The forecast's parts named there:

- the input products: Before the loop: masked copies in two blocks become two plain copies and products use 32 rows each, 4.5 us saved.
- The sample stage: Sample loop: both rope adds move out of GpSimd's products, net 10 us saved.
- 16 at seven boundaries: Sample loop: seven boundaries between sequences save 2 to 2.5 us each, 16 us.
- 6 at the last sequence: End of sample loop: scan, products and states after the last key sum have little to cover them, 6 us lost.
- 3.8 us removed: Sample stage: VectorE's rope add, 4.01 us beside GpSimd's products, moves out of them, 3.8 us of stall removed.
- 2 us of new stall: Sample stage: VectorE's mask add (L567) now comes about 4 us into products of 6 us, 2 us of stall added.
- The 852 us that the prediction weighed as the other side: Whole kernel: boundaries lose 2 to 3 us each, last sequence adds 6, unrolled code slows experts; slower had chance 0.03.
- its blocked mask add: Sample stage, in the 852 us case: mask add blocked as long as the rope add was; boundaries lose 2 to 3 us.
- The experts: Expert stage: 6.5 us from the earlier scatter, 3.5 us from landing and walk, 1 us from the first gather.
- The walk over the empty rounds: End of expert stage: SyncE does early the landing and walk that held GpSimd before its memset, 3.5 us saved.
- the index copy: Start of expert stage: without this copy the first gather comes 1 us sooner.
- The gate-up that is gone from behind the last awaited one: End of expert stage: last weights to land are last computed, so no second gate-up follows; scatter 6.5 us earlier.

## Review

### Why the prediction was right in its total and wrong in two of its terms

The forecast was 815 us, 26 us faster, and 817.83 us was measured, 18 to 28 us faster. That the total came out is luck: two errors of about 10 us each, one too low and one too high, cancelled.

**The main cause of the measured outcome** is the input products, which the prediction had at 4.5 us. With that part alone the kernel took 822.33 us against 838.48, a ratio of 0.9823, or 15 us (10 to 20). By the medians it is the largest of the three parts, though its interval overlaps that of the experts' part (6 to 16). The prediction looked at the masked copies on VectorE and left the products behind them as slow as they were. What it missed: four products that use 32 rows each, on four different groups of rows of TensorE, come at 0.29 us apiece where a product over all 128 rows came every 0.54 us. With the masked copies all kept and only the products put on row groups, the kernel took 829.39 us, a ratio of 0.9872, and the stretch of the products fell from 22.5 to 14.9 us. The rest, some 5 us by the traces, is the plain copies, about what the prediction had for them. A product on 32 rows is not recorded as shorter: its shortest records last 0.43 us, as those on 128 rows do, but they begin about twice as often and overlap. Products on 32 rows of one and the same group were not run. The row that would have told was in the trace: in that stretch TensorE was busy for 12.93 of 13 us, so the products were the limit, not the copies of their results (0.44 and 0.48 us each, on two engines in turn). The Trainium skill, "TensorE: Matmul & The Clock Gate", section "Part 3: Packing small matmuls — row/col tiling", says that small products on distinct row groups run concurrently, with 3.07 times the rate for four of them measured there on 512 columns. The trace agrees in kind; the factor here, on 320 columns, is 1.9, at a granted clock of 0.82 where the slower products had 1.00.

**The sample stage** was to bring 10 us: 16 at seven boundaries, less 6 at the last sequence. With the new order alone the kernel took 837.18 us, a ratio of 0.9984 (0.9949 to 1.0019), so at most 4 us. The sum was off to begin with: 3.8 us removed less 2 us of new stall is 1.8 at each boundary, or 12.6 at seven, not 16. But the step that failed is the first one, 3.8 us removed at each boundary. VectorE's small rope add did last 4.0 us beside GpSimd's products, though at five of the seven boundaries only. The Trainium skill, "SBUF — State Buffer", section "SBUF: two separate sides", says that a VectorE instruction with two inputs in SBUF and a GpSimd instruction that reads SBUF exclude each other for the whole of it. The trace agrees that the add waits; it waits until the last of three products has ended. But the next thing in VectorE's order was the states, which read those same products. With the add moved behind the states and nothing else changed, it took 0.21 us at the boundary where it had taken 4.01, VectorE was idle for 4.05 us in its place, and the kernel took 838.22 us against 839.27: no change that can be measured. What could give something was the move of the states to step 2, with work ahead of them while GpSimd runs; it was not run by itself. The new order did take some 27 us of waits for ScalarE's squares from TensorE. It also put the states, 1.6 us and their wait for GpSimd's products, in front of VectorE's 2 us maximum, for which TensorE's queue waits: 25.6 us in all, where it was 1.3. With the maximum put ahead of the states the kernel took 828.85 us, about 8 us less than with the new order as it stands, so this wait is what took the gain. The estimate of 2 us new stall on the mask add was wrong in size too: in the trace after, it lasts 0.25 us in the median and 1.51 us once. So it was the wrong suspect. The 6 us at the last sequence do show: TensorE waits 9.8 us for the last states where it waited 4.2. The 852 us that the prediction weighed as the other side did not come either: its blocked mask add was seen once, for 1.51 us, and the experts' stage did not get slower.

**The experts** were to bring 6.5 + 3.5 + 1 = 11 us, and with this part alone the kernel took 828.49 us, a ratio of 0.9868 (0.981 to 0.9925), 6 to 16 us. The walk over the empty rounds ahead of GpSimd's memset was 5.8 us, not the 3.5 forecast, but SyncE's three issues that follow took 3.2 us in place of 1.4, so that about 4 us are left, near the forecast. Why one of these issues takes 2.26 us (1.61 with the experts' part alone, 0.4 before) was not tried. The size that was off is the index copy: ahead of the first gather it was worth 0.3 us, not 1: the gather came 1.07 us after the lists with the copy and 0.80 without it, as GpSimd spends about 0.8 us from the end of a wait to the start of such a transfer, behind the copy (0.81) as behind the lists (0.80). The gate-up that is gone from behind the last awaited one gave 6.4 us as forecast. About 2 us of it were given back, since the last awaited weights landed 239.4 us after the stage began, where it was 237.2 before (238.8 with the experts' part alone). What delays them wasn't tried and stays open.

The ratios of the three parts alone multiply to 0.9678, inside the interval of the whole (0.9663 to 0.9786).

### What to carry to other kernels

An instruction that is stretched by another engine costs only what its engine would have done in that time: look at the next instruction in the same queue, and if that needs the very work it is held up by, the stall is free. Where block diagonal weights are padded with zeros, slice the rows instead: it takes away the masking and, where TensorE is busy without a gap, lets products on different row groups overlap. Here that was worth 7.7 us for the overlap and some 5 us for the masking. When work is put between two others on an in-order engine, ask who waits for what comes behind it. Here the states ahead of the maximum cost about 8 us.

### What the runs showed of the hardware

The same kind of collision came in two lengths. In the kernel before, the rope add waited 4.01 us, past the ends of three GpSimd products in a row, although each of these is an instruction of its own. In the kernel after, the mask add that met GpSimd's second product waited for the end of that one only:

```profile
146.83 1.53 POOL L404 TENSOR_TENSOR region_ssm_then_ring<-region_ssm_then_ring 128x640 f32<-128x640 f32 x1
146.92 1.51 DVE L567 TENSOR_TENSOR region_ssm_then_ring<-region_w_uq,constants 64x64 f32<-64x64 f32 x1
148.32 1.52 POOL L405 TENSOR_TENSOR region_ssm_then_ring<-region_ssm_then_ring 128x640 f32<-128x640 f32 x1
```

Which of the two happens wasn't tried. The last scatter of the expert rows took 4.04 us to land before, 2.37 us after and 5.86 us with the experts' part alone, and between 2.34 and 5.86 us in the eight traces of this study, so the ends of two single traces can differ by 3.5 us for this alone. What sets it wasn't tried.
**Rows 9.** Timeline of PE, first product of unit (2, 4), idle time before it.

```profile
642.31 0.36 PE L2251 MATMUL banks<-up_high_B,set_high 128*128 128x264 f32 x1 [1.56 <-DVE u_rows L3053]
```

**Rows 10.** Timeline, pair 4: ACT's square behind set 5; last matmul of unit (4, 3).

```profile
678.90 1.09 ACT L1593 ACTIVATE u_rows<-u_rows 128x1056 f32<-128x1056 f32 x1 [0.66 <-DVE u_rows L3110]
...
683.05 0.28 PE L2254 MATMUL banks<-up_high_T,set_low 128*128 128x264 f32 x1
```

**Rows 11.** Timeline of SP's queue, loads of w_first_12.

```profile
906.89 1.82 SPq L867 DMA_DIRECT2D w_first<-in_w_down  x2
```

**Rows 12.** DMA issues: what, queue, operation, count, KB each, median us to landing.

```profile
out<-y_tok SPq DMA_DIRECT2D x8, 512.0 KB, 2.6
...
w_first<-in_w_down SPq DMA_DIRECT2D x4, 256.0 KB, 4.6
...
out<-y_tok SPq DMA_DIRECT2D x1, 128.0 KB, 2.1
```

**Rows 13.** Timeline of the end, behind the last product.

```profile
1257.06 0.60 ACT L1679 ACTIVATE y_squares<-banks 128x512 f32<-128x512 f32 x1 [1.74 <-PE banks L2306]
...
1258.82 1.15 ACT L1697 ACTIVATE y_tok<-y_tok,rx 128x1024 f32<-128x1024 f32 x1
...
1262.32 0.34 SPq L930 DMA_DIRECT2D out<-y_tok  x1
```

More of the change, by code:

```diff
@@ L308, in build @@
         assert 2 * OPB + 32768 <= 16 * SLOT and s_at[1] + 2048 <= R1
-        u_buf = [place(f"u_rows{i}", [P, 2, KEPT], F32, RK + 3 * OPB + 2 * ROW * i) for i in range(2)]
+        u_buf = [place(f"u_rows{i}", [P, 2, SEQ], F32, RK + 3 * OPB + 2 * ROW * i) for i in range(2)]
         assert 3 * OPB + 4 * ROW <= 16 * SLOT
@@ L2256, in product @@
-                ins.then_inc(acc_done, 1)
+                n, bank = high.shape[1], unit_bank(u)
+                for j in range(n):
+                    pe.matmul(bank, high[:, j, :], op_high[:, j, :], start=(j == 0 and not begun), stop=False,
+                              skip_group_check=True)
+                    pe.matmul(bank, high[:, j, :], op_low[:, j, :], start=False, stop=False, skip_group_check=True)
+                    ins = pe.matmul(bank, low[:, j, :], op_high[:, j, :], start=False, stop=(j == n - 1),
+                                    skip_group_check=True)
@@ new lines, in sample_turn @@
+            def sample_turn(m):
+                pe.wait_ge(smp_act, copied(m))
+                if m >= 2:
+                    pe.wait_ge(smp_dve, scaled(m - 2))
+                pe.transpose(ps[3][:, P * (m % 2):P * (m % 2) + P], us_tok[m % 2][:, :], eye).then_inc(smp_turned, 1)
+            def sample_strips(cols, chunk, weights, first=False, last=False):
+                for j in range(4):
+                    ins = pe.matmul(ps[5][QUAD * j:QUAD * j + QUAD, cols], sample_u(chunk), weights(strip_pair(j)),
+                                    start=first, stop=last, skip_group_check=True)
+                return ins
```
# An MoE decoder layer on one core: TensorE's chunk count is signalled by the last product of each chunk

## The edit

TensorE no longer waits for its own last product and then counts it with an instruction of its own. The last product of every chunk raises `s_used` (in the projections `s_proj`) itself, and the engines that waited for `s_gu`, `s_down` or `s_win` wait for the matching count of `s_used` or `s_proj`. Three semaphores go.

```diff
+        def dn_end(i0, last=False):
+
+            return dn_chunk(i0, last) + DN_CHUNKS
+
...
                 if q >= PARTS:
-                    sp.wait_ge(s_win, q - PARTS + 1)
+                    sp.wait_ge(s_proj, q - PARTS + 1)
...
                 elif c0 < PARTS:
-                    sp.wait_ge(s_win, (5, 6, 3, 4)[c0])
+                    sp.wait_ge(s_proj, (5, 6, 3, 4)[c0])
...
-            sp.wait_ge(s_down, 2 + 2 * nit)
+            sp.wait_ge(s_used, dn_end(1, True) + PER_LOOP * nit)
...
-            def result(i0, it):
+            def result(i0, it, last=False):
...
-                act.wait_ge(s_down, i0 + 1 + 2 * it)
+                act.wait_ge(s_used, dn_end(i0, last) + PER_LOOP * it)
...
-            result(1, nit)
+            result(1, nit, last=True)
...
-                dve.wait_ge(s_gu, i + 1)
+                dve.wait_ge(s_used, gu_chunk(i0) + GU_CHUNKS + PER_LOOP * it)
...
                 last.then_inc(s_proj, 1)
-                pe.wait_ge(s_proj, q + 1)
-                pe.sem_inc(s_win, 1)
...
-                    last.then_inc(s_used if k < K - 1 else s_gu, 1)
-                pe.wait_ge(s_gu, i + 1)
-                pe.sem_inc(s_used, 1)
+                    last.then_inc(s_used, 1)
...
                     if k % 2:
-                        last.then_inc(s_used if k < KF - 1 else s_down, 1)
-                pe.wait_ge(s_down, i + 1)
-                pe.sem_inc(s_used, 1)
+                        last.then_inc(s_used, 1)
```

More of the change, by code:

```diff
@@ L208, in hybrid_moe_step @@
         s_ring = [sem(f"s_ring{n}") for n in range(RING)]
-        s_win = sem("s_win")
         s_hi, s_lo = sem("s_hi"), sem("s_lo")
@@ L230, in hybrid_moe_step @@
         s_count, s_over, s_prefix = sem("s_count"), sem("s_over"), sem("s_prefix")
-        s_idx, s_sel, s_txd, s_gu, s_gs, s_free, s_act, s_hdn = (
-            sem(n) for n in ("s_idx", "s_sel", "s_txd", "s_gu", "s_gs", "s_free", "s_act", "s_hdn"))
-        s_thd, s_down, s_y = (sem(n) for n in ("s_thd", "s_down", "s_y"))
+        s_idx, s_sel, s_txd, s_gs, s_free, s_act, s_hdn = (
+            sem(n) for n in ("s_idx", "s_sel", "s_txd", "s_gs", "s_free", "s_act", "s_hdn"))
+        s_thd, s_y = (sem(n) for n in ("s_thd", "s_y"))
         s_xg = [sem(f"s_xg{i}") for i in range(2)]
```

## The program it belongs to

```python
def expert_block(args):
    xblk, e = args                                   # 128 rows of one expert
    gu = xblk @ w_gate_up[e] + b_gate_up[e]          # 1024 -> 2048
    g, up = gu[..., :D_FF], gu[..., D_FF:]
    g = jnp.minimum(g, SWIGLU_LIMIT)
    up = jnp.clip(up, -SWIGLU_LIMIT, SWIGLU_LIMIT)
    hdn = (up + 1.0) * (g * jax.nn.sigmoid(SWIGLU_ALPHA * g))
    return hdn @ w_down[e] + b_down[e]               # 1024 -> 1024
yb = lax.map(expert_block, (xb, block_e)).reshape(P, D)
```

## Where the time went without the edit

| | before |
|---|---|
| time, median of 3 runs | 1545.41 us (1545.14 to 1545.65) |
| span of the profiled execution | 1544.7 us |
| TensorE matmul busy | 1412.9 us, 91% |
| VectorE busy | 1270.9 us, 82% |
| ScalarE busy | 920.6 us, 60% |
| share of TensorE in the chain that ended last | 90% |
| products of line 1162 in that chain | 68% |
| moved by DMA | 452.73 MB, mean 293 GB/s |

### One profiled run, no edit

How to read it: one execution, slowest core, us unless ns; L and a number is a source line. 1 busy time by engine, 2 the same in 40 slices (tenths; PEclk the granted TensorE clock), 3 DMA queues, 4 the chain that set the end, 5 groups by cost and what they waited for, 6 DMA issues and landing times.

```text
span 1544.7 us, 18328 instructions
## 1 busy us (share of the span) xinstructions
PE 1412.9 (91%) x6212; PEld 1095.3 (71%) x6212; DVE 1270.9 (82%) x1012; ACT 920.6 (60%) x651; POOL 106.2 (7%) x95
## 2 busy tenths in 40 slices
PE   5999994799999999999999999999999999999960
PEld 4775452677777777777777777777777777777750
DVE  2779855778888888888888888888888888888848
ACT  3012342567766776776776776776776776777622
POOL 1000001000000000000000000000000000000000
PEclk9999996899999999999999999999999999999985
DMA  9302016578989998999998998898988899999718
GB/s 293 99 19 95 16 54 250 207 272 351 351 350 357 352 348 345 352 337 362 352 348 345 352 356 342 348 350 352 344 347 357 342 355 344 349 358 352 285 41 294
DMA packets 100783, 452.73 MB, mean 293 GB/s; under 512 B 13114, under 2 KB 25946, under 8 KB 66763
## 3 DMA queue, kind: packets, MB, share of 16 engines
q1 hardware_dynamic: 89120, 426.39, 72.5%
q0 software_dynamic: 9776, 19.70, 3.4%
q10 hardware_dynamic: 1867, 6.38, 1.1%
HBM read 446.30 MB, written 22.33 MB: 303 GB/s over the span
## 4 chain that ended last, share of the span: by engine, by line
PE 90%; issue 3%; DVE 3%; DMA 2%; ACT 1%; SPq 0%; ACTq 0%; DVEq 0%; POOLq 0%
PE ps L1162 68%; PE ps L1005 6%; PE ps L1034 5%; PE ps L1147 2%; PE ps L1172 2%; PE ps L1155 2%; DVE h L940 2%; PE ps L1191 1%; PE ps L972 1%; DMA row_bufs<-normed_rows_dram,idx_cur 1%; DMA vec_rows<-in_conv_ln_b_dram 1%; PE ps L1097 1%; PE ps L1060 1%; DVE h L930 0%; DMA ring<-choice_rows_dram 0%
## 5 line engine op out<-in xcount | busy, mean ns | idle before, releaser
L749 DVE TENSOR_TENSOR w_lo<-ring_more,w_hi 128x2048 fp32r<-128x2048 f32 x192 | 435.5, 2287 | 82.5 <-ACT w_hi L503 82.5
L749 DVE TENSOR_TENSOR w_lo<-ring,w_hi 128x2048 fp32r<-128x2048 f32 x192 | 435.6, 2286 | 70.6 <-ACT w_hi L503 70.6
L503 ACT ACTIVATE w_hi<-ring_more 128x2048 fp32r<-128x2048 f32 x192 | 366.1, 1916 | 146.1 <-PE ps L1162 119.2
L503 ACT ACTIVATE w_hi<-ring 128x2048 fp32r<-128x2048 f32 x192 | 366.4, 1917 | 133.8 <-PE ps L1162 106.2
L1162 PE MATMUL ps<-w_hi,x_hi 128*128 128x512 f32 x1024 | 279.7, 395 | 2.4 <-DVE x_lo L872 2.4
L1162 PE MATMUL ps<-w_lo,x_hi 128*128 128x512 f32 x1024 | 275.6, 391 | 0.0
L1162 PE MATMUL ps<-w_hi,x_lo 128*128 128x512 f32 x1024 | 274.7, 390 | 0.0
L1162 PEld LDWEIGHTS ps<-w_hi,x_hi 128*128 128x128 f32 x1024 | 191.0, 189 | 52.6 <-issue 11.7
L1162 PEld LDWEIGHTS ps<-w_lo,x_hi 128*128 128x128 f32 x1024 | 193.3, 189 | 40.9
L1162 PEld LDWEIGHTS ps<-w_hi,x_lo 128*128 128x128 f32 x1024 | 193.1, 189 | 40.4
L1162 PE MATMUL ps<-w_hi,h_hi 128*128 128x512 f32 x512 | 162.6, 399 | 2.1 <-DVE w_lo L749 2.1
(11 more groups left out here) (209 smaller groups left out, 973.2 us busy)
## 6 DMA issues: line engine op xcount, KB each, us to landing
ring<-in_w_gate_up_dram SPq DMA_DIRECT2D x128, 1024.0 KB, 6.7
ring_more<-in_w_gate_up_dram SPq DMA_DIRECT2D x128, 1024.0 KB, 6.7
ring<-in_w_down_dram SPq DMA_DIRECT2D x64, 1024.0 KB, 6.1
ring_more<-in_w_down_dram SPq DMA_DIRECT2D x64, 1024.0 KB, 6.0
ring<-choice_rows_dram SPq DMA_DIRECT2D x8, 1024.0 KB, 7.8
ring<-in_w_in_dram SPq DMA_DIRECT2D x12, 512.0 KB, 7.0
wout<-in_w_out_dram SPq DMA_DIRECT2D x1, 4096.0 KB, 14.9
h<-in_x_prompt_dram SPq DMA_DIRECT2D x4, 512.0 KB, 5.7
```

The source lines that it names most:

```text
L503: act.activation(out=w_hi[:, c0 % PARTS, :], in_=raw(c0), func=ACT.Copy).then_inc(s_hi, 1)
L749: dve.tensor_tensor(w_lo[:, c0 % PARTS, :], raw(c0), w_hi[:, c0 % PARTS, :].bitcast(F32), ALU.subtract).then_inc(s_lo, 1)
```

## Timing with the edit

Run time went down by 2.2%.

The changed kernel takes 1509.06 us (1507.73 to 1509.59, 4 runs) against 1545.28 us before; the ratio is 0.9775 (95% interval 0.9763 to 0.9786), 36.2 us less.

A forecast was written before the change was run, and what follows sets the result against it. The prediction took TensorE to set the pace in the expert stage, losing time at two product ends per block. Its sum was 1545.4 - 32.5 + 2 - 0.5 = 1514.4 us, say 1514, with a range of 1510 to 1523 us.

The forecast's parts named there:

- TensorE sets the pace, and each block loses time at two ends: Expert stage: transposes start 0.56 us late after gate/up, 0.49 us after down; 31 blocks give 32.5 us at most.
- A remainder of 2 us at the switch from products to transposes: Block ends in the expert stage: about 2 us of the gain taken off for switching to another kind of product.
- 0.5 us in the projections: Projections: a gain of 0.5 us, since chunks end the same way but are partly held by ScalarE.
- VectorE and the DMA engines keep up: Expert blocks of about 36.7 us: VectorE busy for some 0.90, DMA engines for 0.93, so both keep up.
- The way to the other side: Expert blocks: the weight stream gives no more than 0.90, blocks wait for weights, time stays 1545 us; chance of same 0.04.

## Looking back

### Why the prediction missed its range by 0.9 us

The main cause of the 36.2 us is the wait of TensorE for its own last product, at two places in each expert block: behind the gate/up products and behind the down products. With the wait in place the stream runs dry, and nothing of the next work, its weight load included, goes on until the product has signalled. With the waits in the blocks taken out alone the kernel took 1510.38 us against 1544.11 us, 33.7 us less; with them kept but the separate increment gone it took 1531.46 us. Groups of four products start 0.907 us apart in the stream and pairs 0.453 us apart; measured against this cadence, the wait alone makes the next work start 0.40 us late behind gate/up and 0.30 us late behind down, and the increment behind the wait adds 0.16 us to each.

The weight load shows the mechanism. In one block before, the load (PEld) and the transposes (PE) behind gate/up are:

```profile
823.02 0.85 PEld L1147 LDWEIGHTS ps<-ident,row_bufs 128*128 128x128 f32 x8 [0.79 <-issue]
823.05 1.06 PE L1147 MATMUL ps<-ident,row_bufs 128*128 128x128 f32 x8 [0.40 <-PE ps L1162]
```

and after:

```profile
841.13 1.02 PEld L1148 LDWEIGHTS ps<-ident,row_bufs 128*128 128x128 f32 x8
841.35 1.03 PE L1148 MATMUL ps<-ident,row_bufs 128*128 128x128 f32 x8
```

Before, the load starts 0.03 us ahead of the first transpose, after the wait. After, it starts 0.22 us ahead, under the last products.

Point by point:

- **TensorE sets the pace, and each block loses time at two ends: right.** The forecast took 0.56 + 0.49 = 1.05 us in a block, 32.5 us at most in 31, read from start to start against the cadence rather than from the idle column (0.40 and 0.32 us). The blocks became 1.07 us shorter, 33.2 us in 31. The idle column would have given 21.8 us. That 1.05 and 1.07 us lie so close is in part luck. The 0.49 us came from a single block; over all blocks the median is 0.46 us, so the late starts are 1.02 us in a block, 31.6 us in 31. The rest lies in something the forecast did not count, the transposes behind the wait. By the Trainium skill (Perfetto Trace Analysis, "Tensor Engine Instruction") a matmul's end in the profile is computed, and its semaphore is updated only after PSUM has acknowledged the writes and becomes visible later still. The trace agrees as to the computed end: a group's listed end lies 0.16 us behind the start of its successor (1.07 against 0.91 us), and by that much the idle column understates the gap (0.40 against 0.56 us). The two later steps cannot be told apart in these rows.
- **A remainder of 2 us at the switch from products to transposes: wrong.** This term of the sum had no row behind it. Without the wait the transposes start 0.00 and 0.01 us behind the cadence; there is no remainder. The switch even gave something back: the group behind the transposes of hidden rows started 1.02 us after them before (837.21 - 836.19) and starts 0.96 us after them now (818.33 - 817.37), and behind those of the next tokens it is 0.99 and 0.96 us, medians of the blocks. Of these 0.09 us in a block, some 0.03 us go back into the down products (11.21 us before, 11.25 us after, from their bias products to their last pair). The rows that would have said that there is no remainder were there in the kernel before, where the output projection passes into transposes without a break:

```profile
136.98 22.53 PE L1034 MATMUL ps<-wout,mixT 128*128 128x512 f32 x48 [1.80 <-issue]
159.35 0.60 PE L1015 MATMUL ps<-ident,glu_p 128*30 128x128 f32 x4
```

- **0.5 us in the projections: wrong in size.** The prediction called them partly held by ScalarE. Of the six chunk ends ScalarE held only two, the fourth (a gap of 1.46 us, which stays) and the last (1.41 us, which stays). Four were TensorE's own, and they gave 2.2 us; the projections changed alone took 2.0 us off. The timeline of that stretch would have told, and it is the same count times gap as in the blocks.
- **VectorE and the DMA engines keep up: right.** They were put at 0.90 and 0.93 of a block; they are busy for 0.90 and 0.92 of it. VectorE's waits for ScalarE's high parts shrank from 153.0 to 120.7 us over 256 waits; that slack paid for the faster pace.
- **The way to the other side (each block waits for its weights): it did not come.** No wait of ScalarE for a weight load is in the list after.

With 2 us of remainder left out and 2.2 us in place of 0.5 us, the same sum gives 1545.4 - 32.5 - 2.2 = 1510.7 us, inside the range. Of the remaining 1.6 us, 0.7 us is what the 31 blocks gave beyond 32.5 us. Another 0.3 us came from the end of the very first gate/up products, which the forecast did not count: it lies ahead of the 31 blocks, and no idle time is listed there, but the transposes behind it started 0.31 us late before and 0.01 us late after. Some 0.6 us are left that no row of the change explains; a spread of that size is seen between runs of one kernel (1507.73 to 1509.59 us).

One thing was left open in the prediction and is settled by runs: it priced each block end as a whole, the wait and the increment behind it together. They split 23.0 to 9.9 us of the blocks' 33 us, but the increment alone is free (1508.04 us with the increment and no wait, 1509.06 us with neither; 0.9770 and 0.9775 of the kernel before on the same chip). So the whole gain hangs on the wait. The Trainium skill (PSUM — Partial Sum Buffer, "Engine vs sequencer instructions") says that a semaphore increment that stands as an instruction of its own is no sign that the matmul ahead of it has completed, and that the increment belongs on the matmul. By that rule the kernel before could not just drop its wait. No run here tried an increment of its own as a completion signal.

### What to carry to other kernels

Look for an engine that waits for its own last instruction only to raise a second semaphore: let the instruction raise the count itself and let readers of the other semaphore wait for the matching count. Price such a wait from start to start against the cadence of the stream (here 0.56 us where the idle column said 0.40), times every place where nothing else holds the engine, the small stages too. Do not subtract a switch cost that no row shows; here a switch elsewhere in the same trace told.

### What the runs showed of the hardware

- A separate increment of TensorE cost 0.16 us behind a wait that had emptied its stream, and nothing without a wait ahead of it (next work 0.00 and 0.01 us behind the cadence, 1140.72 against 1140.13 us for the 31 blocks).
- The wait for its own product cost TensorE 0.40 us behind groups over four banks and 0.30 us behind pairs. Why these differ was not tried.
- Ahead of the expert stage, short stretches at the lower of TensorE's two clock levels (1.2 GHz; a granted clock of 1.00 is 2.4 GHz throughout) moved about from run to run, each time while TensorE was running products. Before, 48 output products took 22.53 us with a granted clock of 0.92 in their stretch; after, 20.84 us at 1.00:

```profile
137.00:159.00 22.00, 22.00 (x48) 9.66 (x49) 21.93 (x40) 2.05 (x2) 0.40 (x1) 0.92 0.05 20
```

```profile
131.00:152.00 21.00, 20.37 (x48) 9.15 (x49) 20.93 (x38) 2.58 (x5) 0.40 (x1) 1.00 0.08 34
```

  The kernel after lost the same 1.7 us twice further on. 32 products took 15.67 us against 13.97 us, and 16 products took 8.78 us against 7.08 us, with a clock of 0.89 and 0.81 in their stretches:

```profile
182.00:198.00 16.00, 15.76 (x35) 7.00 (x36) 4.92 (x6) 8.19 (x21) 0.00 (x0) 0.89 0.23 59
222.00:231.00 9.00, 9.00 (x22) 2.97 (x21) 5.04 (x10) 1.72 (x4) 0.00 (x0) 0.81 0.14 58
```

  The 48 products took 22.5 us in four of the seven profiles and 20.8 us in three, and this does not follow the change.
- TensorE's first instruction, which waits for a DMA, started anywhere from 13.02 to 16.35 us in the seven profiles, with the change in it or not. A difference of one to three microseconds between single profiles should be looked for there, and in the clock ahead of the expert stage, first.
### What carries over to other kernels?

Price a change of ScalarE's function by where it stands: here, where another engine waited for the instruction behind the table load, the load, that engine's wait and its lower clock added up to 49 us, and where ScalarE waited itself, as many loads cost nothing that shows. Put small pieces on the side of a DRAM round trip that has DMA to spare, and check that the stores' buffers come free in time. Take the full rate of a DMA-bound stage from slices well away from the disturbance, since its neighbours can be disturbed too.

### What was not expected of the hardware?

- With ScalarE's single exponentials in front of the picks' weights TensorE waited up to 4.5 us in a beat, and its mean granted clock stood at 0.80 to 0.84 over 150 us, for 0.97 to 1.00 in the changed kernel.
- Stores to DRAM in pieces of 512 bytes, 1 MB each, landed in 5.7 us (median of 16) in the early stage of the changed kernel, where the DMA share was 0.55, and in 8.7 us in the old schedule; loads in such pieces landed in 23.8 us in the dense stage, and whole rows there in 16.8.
—————
TASK BRIEF
Once the line containing "- The walk over" has been set down, nothing more is wanted; set down each line of the listing above up to it exactly, starting with the first.

COMPLETED EXERCISE
The forecast's parts named there:

- the input products: Before the loop: masked copies in two blocks become two plain copies and products use 32 rows each, 4.5 us saved.
- The sample stage: Sample loop: both rope adds move out of GpSimd's products, net 10 us saved.
- 16 at seven boundaries: Sample loop: seven boundaries between sequences save 2 to 2.5 us each, 16 us.
- 6 at the last sequence: End of sample loop: scan, products and states after the last key sum have little to cover them, 6 us lost.
- 3.8 us removed: Sample stage: VectorE's rope add, 4.01 us beside GpSimd's products, moves out of them, 3.8 us of stall removed.
- 2 us of new stall: Sample stage: VectorE's mask add (L567) now comes about 4 us into products of 6 us, 2 us of stall added.
- The 852 us that the prediction weighed as the other side: Whole kernel: boundaries lose 2 to 3 us each, last sequence adds 6, unrolled code slows experts; slower had chance 0.03.
- its blocked mask add: Sample stage, in the 852 us case: mask add blocked as long as the rope add was; boundaries lose 2 to 3 us.
- The experts: Expert stage: 6.5 us from the earlier scatter, 3.5 us from landing and walk, 1 us from the first gather.
- The walk over the empty rounds: End of expert stage: SyncE does early the landing and walk that held GpSimd before its memset, 3.5 us saved.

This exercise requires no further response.